WORK INSTRUCTION:
Your task is to find every line of the data that holds the string "else" and copy it.

Records from a data source:
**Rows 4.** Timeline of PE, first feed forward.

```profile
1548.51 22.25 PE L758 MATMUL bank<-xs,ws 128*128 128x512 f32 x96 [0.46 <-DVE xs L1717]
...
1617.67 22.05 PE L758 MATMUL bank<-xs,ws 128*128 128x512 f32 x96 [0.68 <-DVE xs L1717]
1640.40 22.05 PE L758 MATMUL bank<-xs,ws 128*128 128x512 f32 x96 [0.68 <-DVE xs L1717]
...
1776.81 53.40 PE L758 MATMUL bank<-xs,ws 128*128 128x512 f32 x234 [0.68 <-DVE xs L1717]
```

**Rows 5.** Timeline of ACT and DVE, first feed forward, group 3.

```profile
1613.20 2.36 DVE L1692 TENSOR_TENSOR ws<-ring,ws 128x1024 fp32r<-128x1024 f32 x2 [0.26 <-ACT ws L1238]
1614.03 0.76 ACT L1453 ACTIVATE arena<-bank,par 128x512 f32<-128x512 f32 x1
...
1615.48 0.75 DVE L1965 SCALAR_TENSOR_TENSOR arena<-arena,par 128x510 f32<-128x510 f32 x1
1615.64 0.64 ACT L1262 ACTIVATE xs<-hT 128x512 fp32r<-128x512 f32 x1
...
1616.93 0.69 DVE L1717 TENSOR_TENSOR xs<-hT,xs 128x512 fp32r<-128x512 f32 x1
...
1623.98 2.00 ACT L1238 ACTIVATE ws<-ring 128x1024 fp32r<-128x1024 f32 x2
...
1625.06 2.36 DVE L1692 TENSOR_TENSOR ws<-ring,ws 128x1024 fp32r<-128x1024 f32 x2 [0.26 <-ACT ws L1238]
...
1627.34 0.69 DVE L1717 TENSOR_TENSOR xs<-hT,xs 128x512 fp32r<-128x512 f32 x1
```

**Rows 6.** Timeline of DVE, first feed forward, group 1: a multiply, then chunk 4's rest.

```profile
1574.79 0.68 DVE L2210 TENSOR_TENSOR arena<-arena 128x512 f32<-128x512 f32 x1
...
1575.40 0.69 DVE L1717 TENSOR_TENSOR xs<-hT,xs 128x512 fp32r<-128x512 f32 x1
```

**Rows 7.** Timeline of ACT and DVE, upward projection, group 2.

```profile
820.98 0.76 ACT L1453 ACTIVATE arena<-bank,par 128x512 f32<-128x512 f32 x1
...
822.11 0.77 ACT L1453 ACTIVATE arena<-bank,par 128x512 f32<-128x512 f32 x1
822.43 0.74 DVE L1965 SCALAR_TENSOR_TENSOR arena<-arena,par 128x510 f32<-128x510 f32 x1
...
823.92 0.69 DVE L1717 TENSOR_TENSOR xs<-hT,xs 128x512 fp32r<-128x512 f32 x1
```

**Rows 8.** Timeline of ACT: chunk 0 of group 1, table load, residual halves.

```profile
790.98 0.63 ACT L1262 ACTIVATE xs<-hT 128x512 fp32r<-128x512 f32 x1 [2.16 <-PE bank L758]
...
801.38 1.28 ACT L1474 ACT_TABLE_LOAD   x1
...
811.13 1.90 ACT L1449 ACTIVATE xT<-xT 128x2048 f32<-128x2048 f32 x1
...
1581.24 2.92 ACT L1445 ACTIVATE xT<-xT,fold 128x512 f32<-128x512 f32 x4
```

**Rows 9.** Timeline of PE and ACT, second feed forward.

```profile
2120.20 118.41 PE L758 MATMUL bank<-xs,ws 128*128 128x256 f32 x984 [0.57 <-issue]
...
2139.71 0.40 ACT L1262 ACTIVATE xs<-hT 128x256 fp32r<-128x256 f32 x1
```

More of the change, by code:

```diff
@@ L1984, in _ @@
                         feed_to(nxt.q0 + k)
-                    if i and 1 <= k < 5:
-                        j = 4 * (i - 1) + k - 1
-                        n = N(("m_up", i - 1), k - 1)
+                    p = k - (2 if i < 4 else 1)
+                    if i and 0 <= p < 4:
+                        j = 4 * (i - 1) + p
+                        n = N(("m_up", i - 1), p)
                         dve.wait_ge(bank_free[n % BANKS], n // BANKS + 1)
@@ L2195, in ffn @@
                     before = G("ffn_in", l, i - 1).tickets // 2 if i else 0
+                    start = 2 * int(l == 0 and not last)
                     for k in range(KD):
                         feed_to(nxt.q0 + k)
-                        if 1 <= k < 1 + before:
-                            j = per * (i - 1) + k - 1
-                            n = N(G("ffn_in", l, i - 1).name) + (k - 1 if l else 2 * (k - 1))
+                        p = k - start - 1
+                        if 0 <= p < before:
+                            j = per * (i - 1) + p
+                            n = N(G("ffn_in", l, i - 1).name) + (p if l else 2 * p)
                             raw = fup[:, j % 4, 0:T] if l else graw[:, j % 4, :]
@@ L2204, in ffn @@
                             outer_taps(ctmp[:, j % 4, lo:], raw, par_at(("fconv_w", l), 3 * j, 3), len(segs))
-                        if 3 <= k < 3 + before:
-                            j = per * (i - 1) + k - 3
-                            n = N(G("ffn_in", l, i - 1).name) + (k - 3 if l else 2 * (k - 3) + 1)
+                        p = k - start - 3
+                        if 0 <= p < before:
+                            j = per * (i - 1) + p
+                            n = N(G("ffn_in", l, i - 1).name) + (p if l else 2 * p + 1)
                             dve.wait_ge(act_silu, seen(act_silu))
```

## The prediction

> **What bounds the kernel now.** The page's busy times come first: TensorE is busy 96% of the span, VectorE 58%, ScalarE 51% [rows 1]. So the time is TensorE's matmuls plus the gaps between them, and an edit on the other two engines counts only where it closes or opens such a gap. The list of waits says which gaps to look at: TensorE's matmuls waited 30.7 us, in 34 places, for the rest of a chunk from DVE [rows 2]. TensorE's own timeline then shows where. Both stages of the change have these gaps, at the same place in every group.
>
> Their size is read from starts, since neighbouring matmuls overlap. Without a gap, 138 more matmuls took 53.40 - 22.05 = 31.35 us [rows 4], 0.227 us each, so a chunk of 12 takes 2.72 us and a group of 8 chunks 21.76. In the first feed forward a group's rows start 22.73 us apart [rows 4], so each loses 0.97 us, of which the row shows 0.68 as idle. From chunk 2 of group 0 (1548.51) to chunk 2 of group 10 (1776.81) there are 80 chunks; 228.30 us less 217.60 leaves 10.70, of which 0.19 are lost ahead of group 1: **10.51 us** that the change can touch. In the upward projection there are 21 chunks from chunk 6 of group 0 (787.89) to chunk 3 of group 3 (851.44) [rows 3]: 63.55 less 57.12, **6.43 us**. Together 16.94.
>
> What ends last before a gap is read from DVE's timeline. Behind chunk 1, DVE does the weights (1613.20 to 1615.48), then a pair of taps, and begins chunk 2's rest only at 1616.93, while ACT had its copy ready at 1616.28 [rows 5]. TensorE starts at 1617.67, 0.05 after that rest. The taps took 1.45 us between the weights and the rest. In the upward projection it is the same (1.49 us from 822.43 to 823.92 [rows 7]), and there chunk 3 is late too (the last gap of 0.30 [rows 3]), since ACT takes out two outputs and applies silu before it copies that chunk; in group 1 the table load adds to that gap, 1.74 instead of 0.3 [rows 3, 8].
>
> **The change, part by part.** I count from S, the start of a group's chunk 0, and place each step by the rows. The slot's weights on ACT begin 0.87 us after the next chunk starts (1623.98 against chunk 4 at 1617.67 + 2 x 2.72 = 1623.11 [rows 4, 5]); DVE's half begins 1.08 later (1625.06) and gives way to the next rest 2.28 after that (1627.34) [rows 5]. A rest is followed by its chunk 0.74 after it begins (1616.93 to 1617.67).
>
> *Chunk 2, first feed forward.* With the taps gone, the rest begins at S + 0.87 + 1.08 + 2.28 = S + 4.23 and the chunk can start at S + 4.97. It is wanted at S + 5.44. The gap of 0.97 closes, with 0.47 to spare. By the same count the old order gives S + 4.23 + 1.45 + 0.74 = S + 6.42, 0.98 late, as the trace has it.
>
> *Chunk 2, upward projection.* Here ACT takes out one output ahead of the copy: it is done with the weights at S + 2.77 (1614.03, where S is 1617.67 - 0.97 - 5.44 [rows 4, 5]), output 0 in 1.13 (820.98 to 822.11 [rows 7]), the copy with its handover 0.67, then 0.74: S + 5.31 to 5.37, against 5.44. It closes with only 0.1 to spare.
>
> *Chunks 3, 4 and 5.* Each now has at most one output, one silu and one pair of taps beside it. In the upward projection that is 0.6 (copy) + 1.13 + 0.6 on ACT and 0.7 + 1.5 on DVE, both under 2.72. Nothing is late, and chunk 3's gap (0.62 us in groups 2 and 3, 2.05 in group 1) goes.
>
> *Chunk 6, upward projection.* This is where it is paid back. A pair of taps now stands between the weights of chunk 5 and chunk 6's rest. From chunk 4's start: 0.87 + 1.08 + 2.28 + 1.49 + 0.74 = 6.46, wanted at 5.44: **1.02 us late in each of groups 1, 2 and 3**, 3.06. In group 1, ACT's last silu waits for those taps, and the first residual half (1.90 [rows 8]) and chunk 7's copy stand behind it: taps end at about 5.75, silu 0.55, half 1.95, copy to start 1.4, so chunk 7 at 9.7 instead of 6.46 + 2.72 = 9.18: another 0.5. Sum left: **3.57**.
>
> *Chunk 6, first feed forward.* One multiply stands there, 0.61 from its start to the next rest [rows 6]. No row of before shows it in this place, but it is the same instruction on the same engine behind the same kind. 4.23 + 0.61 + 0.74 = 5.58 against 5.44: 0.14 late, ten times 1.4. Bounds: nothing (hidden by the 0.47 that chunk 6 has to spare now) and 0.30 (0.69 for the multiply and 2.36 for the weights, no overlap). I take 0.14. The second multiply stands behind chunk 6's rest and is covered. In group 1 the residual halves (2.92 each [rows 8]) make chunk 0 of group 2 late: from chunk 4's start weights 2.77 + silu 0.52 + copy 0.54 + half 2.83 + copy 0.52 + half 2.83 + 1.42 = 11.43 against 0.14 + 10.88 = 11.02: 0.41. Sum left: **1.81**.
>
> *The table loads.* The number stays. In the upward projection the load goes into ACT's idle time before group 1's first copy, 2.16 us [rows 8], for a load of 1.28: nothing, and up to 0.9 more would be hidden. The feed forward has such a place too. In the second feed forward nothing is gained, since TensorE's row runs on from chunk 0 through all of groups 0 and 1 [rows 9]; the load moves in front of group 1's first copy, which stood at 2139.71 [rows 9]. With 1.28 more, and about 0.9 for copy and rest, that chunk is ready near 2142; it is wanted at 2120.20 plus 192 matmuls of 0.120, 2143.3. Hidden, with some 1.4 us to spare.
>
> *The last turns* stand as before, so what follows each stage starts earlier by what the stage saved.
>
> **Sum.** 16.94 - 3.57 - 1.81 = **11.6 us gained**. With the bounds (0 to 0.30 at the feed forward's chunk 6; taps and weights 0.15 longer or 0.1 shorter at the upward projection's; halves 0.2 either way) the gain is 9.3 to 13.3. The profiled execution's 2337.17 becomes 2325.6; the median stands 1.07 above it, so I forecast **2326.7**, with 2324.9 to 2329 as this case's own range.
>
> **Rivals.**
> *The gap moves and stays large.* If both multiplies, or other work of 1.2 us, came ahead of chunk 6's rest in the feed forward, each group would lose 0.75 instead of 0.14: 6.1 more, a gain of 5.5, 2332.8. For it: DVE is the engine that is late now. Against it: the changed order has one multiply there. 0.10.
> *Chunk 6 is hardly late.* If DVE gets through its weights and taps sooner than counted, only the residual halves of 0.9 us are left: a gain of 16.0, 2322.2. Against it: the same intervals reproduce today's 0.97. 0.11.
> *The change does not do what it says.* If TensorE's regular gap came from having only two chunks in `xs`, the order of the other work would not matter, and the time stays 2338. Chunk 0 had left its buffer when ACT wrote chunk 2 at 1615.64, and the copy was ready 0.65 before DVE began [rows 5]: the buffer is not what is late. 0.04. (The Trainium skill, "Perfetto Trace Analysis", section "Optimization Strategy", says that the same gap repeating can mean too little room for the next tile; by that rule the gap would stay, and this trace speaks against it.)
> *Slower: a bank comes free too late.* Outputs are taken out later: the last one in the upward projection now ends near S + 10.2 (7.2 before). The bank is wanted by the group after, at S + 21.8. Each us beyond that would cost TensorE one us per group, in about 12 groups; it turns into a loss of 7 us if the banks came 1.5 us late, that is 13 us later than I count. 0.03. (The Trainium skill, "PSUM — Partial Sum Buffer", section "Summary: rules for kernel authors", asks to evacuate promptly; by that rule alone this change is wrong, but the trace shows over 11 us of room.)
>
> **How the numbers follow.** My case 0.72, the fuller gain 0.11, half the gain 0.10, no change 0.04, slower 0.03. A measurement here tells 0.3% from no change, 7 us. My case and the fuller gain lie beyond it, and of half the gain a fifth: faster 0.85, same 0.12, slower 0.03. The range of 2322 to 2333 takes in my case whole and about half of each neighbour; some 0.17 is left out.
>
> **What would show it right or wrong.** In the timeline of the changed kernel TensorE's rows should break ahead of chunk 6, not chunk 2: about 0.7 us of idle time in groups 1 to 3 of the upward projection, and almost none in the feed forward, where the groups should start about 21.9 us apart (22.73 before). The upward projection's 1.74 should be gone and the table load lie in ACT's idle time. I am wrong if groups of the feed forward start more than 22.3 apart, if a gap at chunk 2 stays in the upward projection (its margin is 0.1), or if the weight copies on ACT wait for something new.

ANSWER SPACE:
+                    p = k - (2 if i < 4 else 1)
                     before = G("ffn_in", l, i - 1).tickets // 2 if i else 0
-                            n = N(G("ffn_in", l, i - 1).name) + (k - 1 if l else 2 * (k - 1))
+                            n = N(G("ffn_in", l, i - 1).name) + (p if l else 2 * p)
                             raw = fup[:, j % 4, 0:T] if l else graw[:, j % 4, :]
-                            n = N(G("ffn_in", l, i - 1).name) + (k - 3 if l else 2 * (k - 3) + 1)
+                            n = N(G("ffn_in", l, i - 1).name) + (p if l else 2 * p + 1)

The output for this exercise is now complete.